━━━━━ Information given ━━━━━

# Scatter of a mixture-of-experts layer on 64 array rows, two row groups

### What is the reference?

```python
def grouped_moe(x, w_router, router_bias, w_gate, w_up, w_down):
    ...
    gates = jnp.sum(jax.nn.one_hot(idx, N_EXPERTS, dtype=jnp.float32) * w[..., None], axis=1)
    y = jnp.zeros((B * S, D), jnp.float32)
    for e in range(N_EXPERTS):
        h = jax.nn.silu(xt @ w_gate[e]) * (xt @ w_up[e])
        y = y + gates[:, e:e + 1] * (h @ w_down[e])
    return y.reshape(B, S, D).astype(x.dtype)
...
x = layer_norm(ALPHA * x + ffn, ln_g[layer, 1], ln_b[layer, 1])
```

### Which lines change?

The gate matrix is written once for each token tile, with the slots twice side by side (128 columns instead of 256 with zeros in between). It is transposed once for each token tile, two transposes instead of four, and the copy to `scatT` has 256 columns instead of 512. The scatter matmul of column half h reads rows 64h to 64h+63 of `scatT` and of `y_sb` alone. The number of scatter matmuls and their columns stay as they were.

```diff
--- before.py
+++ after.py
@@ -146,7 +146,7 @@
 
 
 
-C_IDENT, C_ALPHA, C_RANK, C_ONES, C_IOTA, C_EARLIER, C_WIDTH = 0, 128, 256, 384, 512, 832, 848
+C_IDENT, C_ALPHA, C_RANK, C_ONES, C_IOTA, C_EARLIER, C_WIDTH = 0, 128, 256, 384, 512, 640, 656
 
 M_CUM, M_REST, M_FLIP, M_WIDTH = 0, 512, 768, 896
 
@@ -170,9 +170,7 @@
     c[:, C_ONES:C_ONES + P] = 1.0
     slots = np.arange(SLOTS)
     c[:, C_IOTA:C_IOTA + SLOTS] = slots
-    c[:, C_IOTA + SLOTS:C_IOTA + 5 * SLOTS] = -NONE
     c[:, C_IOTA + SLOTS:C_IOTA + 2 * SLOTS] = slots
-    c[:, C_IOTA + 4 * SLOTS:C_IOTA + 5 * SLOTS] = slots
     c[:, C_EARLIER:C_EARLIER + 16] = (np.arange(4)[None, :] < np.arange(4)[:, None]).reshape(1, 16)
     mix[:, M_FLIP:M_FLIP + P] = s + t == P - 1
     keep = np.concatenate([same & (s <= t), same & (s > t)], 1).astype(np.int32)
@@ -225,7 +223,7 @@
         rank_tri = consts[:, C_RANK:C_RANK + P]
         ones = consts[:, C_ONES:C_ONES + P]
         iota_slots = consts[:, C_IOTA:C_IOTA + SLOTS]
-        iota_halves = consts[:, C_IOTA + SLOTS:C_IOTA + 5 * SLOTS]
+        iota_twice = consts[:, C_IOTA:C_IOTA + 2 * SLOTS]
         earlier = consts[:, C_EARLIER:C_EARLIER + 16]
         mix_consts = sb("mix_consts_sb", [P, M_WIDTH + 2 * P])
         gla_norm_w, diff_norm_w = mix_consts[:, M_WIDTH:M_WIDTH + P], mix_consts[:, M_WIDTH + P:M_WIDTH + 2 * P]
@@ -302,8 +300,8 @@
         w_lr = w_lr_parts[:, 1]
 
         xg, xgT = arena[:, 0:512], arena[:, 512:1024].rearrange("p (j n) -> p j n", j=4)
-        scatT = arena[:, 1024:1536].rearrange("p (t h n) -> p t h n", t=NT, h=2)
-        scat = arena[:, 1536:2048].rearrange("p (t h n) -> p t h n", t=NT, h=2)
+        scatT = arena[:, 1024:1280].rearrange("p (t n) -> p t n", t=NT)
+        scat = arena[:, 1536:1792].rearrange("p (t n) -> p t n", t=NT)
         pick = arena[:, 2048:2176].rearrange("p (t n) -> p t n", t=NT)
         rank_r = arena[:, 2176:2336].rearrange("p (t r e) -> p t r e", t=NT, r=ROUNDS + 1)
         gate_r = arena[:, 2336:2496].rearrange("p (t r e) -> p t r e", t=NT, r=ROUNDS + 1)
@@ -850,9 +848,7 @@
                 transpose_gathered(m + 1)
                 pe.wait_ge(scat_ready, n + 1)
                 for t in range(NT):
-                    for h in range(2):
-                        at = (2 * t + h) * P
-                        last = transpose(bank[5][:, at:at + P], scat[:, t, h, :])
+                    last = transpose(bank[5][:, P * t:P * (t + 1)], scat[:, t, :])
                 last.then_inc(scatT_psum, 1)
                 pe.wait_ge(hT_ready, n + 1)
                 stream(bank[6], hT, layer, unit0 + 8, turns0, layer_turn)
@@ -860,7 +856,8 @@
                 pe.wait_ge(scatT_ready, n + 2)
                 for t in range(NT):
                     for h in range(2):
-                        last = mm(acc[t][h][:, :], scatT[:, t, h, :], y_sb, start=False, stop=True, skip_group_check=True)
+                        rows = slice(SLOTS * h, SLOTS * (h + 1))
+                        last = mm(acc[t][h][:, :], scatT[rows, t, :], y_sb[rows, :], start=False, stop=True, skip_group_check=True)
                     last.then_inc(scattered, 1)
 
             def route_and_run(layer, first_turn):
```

━━━━━
━━━━━ Information given ━━━━━

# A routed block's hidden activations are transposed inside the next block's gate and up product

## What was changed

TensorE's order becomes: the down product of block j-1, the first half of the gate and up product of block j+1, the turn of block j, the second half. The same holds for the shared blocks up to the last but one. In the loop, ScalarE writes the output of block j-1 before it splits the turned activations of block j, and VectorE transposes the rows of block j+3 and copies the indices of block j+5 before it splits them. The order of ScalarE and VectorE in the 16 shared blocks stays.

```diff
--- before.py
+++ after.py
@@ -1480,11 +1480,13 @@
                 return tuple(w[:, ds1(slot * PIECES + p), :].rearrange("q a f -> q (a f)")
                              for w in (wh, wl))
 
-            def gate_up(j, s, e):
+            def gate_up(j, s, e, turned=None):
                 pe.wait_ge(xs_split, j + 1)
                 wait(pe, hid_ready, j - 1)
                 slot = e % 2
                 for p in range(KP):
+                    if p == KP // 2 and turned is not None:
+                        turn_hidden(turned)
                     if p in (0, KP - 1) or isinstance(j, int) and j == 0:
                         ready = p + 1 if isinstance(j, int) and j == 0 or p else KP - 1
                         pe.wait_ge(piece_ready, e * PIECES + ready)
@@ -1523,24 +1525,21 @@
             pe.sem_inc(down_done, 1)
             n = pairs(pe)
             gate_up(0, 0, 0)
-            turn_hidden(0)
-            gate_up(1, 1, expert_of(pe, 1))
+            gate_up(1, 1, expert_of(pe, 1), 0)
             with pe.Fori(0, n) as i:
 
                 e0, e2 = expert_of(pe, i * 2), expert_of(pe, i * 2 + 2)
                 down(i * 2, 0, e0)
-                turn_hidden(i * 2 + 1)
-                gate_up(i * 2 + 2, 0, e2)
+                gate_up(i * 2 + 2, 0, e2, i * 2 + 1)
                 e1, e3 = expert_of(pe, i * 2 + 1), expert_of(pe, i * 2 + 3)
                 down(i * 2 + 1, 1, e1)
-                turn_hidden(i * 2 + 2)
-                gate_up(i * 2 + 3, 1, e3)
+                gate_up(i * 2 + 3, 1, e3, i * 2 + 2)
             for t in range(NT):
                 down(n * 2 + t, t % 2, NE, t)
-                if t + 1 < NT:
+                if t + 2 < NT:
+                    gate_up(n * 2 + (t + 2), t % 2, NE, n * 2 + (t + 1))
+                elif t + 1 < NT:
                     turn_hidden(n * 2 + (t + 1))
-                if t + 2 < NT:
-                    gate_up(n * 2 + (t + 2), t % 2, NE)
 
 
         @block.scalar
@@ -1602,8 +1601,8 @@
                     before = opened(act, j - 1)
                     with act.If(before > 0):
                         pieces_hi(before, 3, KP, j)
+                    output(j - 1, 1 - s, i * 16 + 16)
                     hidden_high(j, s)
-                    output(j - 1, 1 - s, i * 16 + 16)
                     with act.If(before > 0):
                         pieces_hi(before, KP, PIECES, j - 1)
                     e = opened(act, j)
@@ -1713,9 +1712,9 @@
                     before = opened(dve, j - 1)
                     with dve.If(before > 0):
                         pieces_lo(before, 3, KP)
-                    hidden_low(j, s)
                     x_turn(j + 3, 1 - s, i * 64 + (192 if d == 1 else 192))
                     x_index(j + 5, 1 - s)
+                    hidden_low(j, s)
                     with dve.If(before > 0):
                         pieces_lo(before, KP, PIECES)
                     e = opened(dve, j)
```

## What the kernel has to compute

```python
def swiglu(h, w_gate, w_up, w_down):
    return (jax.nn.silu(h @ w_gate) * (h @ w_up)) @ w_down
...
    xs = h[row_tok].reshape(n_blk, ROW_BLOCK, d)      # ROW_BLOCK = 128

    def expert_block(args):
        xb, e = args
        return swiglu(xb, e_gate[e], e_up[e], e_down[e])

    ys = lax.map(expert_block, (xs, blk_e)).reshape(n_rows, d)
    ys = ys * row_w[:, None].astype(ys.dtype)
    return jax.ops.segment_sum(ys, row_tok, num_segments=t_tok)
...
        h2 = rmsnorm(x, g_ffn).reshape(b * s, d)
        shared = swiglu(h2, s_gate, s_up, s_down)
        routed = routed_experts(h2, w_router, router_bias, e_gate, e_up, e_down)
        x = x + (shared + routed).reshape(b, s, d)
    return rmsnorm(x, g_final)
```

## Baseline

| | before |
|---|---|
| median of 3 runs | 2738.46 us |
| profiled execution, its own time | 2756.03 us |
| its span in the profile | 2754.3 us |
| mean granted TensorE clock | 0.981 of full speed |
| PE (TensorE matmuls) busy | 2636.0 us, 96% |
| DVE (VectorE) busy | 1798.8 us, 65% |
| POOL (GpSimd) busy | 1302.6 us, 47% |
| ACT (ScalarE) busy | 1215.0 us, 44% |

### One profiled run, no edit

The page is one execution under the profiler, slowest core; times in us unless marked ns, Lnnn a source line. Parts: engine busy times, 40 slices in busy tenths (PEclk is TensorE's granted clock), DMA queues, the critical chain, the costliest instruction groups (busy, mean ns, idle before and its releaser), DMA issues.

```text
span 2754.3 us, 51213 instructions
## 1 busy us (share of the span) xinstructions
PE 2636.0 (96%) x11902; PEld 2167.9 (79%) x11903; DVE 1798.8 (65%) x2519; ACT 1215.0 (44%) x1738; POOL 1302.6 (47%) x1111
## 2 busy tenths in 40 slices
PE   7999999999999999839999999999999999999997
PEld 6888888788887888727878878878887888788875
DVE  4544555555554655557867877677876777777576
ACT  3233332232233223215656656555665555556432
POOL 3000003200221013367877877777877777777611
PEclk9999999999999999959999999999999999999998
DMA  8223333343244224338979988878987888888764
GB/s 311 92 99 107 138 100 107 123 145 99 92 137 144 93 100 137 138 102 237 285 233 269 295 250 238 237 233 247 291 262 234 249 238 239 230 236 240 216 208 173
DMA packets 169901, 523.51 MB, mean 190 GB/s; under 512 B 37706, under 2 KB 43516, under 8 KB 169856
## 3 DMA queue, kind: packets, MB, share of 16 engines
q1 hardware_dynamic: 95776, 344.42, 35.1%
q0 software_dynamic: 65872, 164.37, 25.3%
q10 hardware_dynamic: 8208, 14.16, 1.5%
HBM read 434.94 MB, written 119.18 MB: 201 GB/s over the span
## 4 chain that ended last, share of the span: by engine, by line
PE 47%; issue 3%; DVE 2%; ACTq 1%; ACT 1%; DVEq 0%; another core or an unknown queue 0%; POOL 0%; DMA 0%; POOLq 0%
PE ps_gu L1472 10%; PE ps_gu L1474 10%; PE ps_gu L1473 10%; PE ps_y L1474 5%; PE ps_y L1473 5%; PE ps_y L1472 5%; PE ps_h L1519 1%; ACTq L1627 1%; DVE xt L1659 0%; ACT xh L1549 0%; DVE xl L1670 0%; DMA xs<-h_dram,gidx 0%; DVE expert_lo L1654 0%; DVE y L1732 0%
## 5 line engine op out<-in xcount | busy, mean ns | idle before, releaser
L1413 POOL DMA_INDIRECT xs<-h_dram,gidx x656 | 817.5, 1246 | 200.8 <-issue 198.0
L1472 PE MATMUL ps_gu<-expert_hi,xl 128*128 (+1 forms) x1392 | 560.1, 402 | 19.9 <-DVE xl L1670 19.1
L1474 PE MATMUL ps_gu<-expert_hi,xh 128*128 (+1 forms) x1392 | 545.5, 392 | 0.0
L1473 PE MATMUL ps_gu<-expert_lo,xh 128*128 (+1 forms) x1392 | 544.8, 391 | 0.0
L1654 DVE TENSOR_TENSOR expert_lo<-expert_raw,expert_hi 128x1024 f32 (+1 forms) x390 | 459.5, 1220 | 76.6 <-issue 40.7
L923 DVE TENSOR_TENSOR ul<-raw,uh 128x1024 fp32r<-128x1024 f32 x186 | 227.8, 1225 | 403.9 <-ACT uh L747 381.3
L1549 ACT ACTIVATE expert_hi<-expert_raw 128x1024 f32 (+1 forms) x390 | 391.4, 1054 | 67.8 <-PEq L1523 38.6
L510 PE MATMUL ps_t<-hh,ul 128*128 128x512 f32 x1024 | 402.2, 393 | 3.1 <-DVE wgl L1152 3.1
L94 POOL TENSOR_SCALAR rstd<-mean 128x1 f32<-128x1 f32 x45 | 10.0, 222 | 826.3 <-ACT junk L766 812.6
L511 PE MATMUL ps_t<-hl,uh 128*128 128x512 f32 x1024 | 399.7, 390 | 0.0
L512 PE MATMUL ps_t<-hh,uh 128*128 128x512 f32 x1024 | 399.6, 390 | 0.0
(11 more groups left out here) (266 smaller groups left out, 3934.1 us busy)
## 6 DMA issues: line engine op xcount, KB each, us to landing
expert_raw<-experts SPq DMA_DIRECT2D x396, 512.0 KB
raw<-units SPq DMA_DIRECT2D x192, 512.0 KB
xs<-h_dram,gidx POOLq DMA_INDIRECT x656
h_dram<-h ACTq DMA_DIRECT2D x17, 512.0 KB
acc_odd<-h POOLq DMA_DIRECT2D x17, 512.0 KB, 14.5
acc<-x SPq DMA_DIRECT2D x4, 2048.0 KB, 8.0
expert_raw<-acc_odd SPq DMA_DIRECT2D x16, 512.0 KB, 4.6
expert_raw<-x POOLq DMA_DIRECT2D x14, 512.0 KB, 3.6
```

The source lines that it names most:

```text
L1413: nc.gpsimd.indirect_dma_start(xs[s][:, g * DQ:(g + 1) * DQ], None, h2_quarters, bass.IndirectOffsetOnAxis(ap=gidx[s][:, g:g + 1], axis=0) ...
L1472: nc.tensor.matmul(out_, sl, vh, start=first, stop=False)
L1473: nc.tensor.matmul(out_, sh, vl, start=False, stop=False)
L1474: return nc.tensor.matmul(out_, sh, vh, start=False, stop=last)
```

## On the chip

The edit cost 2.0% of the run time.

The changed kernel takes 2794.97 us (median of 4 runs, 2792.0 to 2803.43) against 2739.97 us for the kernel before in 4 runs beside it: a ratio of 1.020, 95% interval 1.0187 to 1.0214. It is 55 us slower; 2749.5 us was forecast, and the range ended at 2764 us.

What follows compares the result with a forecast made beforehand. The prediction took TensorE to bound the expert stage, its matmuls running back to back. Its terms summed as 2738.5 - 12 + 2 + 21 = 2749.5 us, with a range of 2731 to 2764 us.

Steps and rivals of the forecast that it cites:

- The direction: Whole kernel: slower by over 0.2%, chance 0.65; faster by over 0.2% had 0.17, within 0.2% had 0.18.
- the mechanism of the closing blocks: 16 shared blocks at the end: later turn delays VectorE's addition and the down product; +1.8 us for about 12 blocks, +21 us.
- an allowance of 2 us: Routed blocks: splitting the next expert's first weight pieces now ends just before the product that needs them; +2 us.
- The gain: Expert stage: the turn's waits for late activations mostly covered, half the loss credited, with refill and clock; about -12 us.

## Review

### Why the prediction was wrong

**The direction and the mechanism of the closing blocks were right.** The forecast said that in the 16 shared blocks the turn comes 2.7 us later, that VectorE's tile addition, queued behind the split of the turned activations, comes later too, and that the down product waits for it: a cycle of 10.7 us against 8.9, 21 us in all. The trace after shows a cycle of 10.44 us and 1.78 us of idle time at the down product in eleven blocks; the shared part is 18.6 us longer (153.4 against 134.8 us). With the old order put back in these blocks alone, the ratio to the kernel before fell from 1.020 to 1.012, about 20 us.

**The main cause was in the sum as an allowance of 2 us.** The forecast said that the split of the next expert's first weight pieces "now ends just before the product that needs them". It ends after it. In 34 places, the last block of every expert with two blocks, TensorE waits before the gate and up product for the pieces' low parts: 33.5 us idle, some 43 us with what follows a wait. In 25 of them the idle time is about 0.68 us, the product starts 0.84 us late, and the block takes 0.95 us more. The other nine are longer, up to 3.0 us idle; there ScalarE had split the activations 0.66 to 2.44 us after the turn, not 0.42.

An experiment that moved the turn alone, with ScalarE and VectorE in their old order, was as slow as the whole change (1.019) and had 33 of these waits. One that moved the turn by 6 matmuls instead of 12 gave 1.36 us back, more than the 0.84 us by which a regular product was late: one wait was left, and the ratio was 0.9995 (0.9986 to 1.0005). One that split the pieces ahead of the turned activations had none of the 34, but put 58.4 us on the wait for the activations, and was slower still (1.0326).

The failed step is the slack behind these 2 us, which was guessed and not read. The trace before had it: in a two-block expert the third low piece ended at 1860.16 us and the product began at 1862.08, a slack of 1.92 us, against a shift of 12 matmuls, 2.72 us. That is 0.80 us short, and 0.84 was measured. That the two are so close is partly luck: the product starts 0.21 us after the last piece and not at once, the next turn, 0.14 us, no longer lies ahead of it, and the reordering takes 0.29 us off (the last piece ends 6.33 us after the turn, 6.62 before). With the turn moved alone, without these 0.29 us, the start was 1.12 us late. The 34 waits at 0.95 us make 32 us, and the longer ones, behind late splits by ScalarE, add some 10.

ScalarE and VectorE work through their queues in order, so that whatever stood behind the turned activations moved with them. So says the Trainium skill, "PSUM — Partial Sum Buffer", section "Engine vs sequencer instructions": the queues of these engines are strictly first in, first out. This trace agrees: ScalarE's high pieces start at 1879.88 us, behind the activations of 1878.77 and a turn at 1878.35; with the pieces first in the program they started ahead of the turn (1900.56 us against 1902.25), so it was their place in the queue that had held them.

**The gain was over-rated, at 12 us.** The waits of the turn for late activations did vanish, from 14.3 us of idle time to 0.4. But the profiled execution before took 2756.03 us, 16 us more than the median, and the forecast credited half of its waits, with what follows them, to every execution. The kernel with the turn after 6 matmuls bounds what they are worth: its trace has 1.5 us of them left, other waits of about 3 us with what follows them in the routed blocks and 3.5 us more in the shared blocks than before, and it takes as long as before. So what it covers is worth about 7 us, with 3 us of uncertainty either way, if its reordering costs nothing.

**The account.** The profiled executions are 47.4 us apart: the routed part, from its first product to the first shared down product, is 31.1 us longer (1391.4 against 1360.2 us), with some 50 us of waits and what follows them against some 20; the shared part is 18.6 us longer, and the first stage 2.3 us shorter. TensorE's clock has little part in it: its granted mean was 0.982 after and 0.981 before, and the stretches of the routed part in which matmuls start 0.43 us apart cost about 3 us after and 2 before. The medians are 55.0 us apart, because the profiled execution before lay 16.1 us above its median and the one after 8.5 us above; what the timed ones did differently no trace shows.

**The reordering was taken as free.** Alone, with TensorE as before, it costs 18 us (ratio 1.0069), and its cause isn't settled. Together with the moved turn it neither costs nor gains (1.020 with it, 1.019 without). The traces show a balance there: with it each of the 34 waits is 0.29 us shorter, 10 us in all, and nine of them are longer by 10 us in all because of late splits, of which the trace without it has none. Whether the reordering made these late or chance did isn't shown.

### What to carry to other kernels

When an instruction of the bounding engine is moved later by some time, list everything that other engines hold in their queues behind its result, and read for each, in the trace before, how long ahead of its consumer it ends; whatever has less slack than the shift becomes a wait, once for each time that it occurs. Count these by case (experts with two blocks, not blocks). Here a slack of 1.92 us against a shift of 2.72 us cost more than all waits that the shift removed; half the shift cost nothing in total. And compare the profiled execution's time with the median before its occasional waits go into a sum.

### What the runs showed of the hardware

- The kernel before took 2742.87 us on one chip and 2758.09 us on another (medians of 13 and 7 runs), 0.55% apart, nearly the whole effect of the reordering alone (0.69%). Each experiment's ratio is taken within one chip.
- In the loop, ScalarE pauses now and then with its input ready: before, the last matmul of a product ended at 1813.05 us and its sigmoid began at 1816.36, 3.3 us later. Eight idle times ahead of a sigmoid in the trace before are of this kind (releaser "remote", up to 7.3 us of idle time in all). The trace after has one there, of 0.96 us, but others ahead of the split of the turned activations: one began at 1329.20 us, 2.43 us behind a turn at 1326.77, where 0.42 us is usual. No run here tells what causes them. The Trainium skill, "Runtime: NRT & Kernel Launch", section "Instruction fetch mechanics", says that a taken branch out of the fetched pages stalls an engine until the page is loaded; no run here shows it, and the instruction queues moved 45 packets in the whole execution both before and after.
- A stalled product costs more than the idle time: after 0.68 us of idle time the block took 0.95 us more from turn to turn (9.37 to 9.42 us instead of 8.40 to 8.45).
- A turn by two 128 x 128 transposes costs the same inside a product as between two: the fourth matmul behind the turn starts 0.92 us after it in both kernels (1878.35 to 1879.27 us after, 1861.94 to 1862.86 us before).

━━━━━

◆ **Problem statement**: Once you find the line with "- the mechanism" in the entries above, output it and each line after it up to and including the line with "An experiment that", and nothing else.

◆ **Solution for this task**:
- the mechanism of the closing blocks: 16 shared blocks at the end: later turn delays VectorE's addition and the down product; +1.8 us for about 12 blocks, +21 us.
- an allowance of 2 us: Routed blocks: splitting the next expert's first weight pieces now ends just before the product that needs them; +2 us.
- The gain: Expert stage: the turn's waits for late activations mostly covered, half the loss credited, with refill and clock; about -12 us.

## Review

### Why the prediction was wrong

**The direction and the mechanism of the closing blocks were right.** The forecast said that in the 16 shared blocks the turn comes 2.7 us later, that VectorE's tile addition, queued behind the split of the turned activations, comes later too, and that the down product waits for it: a cycle of 10.7 us against 8.9, 21 us in all. The trace after shows a cycle of 10.44 us and 1.78 us of idle time at the down product in eleven blocks; the shared part is 18.6 us longer (153.4 against 134.8 us). With the old order put back in these blocks alone, the ratio to the kernel before fell from 1.020 to 1.012, about 20 us.

**The main cause was in the sum as an allowance of 2 us.** The forecast said that the split of the next expert's first weight pieces "now ends just before the product that needs them". It ends after it. In 34 places, the last block of every expert with two blocks, TensorE waits before the gate and up product for the pieces' low parts: 33.5 us idle, some 43 us with what follows a wait. In 25 of them the idle time is about 0.68 us, the product starts 0.84 us late, and the block takes 0.95 us more. The other nine are longer, up to 3.0 us idle; there ScalarE had split the activations 0.66 to 2.44 us after the turn, not 0.42.

An experiment that moved the turn alone, with ScalarE and VectorE in their old order, was as slow as the whole change (1.019) and had 33 of these waits. One that moved the turn by 6 matmuls instead of 12 gave 1.36 us back, more than the 0.84 us by which a regular product was late: one wait was left, and the ratio was 0.9995 (0.9986 to 1.0005). One that split the pieces ahead of the turned activations had none of the 34, but put 58.4 us on the wait for the activations, and was slower still (1.0326).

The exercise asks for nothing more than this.